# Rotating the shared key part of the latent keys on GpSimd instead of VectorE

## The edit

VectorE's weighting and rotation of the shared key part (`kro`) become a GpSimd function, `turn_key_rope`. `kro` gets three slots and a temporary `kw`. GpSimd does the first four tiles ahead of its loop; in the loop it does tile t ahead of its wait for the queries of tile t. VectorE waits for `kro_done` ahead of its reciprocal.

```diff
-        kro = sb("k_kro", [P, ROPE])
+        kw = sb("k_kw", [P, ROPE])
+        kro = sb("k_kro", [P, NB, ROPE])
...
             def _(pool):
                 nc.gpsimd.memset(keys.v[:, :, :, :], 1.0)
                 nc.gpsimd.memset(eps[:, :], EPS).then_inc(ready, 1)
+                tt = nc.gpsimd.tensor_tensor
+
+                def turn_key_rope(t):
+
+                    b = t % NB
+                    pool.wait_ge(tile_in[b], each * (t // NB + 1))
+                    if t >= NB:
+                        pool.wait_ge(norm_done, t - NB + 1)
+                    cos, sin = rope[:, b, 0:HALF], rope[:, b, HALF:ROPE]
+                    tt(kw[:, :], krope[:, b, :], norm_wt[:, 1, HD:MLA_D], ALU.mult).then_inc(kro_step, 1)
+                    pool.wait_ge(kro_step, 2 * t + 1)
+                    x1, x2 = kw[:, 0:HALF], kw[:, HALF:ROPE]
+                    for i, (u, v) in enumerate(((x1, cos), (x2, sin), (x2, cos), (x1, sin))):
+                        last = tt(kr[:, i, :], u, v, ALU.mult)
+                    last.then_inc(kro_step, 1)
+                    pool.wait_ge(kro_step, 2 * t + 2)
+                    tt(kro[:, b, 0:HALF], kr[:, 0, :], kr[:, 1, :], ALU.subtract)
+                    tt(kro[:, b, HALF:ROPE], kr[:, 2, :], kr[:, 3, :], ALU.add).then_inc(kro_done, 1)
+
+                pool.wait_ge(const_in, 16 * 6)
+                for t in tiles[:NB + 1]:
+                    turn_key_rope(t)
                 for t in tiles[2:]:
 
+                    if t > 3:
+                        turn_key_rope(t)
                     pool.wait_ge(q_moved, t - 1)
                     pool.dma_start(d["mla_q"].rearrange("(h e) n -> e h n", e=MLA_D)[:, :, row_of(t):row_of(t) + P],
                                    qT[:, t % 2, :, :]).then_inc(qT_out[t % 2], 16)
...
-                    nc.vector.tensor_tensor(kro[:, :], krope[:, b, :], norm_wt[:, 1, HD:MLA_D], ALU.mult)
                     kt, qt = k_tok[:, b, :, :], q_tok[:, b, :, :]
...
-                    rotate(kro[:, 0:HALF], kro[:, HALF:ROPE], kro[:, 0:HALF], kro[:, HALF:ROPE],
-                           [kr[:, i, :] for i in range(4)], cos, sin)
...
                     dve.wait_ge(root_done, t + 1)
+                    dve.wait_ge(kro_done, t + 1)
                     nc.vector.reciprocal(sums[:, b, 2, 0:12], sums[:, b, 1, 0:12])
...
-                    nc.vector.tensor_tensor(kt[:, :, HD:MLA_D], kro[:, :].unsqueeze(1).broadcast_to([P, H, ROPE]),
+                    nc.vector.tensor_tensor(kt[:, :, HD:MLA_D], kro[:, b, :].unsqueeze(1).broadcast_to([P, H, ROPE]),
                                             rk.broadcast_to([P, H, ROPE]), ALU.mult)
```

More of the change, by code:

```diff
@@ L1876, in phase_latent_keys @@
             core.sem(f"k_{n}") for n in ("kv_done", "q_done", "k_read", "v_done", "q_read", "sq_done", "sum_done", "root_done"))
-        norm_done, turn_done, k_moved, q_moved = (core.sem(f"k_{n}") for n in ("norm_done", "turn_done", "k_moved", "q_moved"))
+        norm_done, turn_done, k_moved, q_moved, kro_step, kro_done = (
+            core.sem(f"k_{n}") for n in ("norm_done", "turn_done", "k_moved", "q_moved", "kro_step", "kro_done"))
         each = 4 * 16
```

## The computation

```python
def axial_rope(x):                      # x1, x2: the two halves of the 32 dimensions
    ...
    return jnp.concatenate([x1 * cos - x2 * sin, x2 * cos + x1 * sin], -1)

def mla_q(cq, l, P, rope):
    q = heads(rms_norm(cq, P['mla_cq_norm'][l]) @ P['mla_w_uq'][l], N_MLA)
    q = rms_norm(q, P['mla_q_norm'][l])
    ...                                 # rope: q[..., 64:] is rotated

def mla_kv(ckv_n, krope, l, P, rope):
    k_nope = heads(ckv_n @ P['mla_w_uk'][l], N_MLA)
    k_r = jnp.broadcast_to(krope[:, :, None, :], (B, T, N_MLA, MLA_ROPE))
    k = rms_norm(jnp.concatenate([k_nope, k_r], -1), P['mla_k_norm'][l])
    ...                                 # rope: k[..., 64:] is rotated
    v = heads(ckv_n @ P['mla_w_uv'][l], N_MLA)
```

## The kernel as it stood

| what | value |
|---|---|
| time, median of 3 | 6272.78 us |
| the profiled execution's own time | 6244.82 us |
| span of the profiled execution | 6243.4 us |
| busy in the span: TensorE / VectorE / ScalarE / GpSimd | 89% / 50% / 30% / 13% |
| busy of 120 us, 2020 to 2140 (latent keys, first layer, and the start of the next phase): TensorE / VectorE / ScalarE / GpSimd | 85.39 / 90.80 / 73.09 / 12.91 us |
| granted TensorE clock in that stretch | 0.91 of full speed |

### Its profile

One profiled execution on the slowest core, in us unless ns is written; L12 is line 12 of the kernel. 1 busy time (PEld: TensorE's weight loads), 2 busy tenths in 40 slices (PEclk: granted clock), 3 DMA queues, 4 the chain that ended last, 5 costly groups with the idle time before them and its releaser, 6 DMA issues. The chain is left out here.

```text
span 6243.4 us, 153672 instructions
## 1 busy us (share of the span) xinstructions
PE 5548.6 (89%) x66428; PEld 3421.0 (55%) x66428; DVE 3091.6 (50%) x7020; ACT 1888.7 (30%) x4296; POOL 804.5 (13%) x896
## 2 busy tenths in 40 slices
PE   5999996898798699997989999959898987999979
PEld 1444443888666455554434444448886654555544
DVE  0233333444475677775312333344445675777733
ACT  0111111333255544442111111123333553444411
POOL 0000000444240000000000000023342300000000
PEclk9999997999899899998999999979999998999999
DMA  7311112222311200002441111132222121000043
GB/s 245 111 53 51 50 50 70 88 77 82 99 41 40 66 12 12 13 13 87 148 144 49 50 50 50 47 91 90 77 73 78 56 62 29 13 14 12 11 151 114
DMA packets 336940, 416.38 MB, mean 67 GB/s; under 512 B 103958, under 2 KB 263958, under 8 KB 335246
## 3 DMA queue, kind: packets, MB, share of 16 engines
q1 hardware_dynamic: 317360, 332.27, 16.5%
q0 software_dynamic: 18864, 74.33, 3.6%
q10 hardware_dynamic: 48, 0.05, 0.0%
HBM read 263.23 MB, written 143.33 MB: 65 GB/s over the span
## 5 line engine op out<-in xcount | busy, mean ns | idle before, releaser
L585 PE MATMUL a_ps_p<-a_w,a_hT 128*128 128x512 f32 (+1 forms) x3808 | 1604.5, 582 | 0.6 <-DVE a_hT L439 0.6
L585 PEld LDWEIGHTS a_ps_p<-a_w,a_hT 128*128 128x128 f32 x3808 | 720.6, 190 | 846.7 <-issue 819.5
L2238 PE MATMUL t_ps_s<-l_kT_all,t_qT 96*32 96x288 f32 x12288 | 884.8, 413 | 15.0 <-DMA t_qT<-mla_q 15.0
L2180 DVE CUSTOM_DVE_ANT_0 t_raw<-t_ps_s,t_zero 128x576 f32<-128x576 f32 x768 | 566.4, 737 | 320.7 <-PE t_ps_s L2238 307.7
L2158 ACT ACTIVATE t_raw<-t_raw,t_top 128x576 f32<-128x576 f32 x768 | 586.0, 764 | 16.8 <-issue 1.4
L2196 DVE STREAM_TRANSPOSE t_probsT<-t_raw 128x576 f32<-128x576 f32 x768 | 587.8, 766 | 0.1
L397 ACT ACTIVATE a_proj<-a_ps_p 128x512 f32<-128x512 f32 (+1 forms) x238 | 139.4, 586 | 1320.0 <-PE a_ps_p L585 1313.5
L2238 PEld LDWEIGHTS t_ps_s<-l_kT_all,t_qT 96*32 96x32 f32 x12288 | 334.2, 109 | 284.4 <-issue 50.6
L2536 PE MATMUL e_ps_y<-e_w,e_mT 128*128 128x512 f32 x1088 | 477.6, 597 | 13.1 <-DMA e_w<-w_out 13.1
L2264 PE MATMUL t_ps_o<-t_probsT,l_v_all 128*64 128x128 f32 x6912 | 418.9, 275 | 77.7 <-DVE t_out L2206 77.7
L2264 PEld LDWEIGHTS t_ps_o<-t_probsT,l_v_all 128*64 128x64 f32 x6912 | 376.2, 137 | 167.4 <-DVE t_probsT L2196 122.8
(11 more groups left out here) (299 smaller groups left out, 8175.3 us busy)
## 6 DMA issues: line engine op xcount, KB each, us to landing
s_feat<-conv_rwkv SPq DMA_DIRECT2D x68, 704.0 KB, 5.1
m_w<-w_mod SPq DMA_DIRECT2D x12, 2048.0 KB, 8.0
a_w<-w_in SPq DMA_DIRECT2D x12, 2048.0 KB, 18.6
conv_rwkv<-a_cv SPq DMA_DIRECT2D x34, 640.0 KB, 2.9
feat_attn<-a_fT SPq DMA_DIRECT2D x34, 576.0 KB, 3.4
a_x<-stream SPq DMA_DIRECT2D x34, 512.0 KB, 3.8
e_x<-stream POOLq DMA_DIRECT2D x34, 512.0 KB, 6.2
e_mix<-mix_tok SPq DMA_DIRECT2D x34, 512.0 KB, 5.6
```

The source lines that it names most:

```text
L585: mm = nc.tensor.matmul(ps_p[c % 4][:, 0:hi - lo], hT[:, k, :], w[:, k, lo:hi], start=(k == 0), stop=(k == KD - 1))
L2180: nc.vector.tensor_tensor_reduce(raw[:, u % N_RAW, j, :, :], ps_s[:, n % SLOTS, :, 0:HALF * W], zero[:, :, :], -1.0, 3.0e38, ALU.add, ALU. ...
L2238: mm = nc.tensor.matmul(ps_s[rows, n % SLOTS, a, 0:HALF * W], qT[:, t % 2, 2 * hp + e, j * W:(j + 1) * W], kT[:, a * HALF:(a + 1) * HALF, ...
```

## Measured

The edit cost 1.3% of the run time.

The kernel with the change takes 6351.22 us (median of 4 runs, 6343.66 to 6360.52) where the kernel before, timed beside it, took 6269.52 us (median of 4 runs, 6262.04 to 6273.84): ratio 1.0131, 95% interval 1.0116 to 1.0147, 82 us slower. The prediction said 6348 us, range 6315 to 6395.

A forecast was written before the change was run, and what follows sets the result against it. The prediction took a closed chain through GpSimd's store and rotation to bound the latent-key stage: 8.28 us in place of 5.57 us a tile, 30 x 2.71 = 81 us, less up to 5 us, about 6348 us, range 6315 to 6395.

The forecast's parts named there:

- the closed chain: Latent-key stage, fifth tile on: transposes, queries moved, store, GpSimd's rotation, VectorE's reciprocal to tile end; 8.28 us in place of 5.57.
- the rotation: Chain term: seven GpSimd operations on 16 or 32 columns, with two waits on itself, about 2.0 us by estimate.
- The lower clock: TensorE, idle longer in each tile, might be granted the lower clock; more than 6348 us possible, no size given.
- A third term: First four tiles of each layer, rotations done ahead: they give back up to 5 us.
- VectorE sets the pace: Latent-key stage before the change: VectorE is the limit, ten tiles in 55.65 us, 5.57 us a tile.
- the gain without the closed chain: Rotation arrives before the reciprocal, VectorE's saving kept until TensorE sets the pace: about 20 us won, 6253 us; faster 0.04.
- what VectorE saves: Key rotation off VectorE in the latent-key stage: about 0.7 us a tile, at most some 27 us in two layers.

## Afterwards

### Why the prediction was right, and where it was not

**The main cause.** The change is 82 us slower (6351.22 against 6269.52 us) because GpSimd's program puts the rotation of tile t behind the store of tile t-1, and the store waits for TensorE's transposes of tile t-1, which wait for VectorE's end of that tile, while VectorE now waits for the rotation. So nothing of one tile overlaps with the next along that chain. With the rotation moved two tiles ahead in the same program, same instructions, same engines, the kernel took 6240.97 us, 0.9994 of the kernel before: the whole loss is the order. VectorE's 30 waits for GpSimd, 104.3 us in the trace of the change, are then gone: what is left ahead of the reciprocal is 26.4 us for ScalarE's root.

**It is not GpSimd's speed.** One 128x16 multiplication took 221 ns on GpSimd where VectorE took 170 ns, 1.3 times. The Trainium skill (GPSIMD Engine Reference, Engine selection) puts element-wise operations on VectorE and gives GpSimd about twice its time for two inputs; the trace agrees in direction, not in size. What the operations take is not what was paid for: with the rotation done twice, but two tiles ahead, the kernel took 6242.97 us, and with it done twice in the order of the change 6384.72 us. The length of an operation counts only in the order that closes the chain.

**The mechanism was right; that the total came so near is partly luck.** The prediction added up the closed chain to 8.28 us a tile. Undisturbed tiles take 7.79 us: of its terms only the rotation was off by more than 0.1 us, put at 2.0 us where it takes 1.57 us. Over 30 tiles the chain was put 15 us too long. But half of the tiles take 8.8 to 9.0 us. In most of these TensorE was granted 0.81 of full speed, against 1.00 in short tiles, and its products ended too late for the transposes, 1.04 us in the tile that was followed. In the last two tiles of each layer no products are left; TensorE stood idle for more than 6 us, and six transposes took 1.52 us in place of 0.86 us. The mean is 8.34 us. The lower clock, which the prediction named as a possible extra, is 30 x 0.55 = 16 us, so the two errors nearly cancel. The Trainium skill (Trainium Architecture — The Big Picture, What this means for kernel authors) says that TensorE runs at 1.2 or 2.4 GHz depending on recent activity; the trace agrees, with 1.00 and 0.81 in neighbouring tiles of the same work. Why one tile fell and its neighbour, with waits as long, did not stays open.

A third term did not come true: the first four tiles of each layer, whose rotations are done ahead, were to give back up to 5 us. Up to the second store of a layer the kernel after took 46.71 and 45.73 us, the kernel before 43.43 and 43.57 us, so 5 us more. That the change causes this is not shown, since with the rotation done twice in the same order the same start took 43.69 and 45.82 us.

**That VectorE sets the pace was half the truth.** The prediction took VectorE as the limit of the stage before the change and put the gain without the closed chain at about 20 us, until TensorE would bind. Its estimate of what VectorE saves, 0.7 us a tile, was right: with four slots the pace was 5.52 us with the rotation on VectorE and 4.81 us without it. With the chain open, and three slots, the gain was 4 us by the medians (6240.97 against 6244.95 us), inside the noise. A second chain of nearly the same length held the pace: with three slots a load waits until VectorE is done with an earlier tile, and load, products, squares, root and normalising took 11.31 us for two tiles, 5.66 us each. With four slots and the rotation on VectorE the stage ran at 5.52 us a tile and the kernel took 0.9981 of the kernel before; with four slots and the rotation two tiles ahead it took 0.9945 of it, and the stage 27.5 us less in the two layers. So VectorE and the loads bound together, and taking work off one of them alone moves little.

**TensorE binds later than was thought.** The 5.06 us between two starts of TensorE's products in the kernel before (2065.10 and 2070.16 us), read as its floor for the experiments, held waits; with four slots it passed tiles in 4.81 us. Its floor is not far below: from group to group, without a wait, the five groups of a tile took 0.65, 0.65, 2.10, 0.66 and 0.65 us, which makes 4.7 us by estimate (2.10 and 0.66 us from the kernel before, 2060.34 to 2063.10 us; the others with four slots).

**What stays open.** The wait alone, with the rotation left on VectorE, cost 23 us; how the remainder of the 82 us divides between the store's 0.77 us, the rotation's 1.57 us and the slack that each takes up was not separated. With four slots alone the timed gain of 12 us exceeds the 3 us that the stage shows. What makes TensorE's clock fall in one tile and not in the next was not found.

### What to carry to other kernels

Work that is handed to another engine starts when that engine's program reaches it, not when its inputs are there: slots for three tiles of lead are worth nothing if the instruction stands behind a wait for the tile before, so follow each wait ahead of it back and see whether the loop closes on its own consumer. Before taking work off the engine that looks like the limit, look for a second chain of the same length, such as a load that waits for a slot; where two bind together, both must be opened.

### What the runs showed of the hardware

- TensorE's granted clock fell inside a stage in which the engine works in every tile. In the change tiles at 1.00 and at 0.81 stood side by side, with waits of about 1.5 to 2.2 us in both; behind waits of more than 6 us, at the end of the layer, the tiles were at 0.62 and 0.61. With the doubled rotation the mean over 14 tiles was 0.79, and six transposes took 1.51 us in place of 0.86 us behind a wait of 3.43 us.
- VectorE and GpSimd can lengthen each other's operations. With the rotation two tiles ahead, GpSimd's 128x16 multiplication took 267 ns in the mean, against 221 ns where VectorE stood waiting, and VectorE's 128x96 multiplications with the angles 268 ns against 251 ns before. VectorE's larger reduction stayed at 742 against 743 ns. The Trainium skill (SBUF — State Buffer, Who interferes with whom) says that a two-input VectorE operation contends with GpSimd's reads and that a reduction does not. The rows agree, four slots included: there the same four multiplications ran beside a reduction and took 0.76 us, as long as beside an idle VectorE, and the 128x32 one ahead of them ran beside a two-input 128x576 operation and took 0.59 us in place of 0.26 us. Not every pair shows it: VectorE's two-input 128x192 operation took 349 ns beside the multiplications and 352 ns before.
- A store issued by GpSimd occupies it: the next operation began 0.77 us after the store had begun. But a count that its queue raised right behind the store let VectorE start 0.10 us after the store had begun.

→ Your assignment
This exercise needs every line of the listing that contains the word "memset".

→ Reply
                 nc.gpsimd.memset(keys.v[:, :, :, :], 1.0)
                 nc.gpsimd.memset(eps[:, :], EPS).then_inc(ready, 1)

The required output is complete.